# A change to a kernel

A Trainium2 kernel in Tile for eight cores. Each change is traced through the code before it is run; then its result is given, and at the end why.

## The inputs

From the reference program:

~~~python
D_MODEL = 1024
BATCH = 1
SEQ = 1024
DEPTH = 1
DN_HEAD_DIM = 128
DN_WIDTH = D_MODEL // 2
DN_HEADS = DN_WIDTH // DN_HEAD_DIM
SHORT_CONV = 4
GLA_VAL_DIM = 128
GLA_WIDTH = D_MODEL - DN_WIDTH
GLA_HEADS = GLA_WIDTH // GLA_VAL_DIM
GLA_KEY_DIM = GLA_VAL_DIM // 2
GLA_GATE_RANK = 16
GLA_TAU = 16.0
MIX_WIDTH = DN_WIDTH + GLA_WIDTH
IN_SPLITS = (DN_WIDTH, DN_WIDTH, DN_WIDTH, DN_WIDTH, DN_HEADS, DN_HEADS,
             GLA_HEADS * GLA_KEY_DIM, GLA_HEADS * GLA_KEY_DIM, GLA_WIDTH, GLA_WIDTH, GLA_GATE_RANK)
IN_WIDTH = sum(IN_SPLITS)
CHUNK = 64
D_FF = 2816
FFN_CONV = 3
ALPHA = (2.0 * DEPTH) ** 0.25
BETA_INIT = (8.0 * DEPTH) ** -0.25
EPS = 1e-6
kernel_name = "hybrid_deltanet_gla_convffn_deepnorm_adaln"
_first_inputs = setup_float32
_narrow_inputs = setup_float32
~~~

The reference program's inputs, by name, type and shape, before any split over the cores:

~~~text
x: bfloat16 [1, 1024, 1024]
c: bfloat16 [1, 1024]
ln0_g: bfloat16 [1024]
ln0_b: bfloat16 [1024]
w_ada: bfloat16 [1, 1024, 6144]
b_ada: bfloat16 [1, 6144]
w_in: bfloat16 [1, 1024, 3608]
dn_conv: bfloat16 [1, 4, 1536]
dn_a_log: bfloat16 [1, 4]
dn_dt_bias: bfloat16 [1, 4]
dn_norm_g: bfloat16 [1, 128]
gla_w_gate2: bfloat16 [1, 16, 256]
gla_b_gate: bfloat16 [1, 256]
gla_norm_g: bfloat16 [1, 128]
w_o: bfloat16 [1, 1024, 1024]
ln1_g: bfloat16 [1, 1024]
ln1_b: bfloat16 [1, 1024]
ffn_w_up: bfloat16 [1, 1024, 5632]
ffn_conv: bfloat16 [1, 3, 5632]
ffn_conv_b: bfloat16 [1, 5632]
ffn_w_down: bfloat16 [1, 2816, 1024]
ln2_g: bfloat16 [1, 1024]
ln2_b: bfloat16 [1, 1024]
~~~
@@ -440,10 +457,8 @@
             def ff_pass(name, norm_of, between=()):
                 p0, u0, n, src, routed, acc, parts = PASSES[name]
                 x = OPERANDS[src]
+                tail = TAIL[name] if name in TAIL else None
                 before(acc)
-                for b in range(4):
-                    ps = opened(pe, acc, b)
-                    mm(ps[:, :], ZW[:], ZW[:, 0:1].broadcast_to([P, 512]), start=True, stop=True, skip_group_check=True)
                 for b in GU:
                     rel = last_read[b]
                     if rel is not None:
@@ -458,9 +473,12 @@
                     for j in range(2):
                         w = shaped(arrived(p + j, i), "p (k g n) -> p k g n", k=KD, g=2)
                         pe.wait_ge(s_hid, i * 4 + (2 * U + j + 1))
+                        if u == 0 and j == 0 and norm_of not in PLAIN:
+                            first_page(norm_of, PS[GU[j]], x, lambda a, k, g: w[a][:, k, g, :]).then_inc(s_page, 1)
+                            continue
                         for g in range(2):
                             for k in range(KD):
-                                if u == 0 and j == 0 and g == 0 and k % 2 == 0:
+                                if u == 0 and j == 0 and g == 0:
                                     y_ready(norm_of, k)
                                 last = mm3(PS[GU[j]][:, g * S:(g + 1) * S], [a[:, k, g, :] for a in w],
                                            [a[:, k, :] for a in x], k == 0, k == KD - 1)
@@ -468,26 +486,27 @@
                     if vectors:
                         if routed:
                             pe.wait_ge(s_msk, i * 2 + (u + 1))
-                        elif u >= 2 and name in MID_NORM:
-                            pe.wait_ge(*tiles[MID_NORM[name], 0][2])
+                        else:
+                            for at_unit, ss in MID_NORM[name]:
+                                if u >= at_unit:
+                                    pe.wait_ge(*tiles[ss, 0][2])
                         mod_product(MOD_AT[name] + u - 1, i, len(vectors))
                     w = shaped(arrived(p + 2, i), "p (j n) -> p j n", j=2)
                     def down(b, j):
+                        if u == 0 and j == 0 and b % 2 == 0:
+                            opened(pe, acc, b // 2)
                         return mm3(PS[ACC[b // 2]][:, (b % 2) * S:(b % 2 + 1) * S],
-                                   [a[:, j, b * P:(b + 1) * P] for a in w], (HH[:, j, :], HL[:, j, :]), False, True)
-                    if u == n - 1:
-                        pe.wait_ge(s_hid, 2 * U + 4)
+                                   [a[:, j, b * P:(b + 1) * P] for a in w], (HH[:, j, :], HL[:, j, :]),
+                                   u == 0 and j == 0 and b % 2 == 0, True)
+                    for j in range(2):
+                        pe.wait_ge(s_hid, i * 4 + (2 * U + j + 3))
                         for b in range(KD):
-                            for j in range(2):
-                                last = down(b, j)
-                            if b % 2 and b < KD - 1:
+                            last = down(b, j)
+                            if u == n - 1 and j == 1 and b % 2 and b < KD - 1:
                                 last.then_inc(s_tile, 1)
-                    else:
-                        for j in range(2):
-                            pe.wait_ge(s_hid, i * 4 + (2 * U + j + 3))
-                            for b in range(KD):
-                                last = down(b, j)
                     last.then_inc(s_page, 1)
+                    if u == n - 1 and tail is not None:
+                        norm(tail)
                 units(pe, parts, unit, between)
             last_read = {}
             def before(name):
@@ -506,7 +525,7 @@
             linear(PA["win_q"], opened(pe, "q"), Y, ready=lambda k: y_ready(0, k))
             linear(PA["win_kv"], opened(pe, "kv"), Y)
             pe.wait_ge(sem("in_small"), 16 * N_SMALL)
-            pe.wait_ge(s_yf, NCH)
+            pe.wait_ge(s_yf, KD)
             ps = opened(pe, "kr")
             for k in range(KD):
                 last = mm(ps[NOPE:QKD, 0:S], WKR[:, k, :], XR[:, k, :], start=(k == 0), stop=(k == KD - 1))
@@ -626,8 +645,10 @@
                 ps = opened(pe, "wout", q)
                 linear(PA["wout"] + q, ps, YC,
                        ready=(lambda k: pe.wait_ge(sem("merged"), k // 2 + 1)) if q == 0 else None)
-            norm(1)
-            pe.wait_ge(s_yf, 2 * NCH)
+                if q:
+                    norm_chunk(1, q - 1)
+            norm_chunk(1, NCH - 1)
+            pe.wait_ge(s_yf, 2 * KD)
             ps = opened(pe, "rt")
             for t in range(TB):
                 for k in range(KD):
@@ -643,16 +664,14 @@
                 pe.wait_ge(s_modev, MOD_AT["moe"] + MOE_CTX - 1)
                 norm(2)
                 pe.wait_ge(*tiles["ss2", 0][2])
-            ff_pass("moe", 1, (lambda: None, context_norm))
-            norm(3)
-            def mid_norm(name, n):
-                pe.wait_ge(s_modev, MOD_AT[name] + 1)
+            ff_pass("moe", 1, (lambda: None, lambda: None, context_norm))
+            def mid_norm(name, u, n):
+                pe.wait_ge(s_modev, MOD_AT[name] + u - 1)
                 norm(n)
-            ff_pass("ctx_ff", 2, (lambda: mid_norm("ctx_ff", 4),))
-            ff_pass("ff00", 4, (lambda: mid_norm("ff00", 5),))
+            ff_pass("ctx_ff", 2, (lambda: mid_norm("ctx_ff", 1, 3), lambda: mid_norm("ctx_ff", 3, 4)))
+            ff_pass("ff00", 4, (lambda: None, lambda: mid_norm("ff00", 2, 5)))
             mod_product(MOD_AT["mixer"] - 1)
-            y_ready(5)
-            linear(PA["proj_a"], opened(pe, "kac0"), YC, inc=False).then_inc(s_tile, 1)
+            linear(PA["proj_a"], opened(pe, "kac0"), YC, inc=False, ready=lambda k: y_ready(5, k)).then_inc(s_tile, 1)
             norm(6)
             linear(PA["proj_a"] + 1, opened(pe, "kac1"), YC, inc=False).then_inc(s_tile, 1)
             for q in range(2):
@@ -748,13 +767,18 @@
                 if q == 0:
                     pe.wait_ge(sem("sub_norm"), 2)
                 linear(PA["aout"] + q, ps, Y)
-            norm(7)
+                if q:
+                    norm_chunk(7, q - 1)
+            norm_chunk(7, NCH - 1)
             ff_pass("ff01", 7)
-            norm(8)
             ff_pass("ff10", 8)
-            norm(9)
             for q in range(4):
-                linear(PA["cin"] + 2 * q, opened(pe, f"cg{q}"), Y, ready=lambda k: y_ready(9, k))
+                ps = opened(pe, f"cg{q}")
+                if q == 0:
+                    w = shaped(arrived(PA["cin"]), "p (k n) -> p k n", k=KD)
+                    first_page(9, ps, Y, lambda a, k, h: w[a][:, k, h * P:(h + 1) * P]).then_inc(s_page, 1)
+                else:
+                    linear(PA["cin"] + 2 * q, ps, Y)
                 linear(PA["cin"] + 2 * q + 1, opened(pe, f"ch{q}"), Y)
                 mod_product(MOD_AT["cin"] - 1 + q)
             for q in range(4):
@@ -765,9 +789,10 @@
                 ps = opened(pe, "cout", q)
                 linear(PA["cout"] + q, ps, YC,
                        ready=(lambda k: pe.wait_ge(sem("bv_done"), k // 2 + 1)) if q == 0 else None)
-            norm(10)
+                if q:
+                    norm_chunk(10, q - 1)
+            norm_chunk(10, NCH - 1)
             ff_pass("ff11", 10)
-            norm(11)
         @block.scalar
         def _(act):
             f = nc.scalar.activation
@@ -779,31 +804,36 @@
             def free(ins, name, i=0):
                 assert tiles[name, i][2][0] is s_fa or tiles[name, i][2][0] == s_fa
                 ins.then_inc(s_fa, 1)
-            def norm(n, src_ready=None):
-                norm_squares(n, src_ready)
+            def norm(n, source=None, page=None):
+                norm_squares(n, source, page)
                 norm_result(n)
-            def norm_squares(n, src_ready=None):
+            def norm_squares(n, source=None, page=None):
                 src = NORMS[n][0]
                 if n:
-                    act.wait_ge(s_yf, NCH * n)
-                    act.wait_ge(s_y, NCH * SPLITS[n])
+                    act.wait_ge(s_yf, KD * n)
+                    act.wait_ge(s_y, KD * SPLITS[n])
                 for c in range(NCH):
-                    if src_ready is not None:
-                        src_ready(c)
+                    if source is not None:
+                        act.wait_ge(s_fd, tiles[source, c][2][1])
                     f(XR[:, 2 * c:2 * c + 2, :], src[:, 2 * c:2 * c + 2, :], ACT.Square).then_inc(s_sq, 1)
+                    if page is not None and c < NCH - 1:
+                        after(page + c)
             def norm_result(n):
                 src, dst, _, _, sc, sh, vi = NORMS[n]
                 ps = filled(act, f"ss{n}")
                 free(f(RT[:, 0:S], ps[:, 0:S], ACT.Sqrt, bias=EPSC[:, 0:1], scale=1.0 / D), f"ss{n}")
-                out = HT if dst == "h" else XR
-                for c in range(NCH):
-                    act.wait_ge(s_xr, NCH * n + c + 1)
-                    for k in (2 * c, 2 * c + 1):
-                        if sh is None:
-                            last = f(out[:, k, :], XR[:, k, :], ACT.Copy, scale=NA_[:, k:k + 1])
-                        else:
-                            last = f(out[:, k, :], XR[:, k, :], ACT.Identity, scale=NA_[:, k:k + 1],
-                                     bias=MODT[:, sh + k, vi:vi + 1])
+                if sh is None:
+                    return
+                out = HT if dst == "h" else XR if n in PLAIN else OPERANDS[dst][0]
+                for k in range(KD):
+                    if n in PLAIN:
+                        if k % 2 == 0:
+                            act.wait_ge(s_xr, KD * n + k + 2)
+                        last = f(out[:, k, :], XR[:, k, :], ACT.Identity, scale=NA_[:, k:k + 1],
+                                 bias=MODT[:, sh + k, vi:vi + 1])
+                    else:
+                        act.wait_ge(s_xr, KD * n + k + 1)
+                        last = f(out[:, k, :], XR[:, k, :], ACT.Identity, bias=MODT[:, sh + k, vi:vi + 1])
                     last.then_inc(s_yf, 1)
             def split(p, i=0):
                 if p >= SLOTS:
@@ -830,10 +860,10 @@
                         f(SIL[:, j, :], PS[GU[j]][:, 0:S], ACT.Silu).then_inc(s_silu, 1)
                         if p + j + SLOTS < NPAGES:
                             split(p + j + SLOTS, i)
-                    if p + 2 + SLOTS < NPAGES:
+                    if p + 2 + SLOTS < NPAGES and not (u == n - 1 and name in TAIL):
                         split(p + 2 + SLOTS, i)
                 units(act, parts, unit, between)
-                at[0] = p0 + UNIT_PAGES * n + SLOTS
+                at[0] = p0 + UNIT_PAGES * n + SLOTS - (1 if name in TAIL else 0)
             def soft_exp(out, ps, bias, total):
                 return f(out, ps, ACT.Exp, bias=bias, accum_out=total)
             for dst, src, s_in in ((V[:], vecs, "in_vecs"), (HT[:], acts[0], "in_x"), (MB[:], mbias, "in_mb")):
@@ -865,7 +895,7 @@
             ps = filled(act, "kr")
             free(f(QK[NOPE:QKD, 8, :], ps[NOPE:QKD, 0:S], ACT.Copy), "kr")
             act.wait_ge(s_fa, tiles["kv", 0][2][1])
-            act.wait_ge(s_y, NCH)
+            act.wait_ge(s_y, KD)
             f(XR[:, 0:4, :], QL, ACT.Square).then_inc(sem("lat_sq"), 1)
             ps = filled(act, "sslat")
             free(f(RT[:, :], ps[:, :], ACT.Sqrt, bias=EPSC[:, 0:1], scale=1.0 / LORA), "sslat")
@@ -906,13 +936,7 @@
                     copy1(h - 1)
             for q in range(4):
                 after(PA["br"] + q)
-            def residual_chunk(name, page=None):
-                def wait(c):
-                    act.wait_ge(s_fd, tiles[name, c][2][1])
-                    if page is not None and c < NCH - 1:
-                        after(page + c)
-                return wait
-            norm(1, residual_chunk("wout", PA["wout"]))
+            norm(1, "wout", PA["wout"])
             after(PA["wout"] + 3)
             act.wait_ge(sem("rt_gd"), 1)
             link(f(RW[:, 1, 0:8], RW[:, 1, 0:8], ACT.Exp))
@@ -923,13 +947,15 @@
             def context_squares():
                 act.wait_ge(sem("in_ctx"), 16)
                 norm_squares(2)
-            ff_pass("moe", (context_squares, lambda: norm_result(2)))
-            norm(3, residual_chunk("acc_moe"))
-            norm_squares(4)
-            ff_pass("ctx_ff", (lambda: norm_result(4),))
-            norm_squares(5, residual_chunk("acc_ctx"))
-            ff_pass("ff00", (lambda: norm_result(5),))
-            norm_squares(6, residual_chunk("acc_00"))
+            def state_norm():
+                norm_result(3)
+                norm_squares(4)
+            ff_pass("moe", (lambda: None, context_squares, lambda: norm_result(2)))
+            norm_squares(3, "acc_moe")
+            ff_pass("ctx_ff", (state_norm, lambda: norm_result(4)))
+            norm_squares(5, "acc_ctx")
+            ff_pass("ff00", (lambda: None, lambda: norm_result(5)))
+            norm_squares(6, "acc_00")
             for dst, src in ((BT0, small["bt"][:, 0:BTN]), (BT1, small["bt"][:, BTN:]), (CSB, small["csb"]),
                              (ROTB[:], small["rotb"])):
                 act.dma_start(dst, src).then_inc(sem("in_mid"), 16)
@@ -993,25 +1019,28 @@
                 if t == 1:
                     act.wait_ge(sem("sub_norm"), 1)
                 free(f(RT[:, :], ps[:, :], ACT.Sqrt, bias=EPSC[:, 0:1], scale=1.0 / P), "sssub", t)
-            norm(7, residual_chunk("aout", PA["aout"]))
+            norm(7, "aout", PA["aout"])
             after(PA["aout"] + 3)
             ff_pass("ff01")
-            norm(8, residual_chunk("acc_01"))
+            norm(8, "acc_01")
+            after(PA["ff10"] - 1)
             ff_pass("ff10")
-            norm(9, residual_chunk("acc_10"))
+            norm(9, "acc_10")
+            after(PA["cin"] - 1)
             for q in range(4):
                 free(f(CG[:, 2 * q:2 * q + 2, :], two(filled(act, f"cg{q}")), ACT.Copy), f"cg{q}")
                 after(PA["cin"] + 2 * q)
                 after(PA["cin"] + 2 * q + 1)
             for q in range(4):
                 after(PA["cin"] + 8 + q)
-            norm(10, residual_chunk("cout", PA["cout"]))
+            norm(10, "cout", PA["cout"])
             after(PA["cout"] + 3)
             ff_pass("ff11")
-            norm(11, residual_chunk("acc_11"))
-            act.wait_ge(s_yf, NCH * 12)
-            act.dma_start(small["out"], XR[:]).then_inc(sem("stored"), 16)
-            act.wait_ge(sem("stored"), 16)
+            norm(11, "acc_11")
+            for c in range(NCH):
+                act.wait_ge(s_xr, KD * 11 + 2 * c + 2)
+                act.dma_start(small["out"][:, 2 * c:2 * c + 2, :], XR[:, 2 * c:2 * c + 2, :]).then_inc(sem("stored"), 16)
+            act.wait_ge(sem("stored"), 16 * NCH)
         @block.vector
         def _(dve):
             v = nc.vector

### [What to produce]
All lines above containing the string "units": copy each one.

### [Result of this task]
                 units(pe, parts, unit, between)
                 units(act, parts, unit, between)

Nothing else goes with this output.